== Input

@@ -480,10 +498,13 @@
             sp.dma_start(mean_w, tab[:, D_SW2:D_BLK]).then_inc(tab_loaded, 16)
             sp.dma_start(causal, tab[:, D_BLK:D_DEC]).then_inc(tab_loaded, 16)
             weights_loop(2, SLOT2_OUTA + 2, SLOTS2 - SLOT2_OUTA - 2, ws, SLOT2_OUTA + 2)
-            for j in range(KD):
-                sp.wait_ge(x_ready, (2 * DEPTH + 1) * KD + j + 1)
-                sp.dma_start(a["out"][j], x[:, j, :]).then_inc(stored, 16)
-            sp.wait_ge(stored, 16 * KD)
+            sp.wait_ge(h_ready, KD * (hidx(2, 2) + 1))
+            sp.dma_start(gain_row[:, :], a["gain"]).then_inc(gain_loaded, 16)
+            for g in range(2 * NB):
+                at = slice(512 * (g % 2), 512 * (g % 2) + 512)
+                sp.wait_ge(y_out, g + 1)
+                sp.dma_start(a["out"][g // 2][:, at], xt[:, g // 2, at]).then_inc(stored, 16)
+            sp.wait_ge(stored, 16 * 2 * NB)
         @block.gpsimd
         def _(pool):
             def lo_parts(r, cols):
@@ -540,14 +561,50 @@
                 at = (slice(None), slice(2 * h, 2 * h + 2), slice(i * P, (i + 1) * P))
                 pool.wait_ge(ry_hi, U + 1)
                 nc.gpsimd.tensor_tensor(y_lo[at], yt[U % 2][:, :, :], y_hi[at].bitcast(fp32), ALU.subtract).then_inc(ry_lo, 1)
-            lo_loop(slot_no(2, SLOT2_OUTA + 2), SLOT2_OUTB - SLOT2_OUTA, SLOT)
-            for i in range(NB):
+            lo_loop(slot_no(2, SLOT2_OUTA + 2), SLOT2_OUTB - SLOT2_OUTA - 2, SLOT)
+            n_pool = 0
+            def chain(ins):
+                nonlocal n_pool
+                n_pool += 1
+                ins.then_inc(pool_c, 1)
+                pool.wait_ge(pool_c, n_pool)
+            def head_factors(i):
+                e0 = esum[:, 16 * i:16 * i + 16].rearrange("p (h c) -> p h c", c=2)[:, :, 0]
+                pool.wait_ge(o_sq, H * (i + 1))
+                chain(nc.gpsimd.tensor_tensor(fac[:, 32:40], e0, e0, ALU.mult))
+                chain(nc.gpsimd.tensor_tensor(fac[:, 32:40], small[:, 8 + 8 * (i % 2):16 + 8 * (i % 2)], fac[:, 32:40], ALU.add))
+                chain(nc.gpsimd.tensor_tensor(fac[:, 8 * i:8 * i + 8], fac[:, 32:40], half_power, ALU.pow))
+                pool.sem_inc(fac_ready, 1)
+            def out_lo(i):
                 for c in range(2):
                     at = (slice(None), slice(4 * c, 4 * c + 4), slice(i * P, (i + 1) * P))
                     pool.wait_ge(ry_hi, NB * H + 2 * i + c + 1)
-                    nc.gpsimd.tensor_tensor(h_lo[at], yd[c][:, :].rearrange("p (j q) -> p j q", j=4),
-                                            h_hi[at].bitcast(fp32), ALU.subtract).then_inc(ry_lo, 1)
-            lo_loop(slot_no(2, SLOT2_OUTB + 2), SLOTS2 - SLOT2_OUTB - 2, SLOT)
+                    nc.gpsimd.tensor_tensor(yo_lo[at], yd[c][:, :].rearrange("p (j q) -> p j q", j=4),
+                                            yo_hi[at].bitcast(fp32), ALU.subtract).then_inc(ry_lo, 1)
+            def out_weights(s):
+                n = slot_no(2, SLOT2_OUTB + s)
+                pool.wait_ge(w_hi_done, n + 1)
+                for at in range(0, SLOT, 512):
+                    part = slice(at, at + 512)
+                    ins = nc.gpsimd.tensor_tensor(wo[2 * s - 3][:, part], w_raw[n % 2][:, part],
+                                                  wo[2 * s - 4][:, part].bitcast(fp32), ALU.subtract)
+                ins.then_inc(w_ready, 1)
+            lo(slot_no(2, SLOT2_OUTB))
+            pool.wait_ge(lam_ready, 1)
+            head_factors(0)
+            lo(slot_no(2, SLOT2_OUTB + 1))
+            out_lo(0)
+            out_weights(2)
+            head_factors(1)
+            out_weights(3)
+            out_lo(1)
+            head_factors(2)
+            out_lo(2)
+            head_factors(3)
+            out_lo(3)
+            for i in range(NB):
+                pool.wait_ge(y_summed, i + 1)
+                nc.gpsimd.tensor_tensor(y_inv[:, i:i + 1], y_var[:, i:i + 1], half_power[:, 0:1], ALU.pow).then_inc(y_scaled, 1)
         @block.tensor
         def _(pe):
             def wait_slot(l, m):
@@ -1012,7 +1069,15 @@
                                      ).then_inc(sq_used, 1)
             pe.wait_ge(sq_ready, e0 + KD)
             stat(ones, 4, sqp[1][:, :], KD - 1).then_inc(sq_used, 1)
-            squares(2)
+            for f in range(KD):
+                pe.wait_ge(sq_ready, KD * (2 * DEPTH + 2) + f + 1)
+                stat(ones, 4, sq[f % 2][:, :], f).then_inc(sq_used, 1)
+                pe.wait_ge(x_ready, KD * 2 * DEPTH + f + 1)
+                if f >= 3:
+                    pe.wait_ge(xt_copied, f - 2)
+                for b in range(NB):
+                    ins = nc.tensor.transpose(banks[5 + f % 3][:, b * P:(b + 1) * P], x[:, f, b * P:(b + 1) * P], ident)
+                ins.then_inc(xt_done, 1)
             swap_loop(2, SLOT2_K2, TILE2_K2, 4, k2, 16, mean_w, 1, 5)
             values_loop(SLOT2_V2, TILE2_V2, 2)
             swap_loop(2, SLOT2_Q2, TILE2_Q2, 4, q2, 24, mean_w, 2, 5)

====

How to complete this task:
Some of the data mentions "chain". Copy every line where it does.

Your solution:
+            def chain(ins):
+                chain(nc.gpsimd.tensor_tensor(fac[:, 32:40], e0, e0, ALU.mult))
+                chain(nc.gpsimd.tensor_tensor(fac[:, 32:40], small[:, 8 + 8 * (i % 2):16 + 8 * (i % 2)], fac[:, 32:40], ALU.add))
+                chain(nc.gpsimd.tensor_tensor(fac[:, 8 * i:8 * i + 8], fac[:, 32:40], half_power, ALU.pow))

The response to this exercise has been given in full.